Exercise objective:
Transcribe exactly the lines that fall between the one holding "NSA_WIDTH = D_MODEL // 2" and the one holding "KV_WIDTH = NSA_KV_GROUPS * HEAD_DIM", inclusive, from the entries below.

Data items:
══════════

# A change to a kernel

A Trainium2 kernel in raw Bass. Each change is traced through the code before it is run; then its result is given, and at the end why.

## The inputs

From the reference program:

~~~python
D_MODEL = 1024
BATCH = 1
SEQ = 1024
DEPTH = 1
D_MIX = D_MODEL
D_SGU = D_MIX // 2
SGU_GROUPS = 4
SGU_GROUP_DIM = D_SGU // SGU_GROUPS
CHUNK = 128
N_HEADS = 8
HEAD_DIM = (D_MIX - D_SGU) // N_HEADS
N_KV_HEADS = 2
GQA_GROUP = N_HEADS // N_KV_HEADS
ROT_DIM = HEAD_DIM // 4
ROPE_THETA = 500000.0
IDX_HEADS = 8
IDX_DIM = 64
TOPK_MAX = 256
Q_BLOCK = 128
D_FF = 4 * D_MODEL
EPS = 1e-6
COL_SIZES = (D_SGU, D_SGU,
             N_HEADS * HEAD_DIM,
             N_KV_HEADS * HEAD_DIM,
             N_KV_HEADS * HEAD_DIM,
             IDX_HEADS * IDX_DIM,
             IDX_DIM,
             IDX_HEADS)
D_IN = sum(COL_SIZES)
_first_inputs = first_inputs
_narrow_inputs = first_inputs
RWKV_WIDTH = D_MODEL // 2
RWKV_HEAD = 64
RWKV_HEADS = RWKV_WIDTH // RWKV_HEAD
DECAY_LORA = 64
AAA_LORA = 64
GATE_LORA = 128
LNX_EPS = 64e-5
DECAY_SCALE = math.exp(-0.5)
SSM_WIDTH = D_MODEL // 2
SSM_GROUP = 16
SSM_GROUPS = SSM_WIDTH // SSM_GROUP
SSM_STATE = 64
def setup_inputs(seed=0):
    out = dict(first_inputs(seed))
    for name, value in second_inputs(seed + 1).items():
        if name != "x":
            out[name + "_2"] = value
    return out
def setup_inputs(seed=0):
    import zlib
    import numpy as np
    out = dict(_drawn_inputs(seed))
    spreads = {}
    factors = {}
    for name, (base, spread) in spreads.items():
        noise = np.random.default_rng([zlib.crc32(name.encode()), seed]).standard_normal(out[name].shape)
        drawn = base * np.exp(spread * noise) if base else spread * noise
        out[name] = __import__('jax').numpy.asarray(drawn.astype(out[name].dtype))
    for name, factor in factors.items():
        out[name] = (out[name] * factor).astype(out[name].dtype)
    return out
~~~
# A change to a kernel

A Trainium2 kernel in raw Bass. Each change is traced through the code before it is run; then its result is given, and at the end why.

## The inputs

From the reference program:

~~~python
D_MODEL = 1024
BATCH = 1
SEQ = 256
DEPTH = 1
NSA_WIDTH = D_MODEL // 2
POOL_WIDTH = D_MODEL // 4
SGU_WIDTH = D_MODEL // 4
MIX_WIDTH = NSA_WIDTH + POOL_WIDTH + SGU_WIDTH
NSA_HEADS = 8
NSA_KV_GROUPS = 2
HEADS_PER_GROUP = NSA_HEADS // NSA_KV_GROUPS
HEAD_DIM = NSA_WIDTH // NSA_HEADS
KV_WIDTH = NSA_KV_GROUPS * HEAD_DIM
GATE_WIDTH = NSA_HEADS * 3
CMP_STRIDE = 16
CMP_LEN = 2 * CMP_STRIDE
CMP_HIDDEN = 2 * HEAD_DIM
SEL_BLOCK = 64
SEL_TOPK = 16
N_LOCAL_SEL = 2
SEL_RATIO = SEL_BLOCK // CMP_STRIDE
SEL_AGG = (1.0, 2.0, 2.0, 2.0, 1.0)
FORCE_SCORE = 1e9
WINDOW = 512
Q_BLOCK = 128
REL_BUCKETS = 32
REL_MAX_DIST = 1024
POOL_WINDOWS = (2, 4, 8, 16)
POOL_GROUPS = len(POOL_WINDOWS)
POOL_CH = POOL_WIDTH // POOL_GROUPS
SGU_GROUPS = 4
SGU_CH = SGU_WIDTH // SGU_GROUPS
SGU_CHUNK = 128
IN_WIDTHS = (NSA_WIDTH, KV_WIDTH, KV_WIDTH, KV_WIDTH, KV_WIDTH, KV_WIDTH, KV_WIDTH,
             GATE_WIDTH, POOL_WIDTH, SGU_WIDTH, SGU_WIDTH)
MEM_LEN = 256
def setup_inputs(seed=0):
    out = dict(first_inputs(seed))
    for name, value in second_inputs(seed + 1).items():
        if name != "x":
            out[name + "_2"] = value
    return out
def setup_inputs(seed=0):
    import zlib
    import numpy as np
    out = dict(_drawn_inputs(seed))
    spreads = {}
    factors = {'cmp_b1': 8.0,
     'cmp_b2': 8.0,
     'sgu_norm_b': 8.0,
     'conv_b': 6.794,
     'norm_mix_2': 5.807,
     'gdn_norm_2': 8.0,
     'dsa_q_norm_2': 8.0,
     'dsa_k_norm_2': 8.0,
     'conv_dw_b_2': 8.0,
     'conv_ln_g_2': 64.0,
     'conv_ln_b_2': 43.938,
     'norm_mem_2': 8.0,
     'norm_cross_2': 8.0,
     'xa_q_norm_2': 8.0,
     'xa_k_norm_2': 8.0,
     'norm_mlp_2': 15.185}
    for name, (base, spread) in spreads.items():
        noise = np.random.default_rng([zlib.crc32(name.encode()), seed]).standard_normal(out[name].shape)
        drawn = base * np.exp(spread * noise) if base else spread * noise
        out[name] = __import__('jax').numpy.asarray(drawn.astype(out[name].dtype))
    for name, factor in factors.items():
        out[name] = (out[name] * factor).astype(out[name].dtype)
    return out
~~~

══════════

Completed exercise:
NSA_WIDTH = D_MODEL // 2
POOL_WIDTH = D_MODEL // 4
SGU_WIDTH = D_MODEL // 4
MIX_WIDTH = NSA_WIDTH + POOL_WIDTH + SGU_WIDTH
NSA_HEADS = 8
NSA_KV_GROUPS = 2
HEADS_PER_GROUP = NSA_HEADS // NSA_KV_GROUPS
HEAD_DIM = NSA_WIDTH // NSA_HEADS
KV_WIDTH = NSA_KV_GROUPS * HEAD_DIM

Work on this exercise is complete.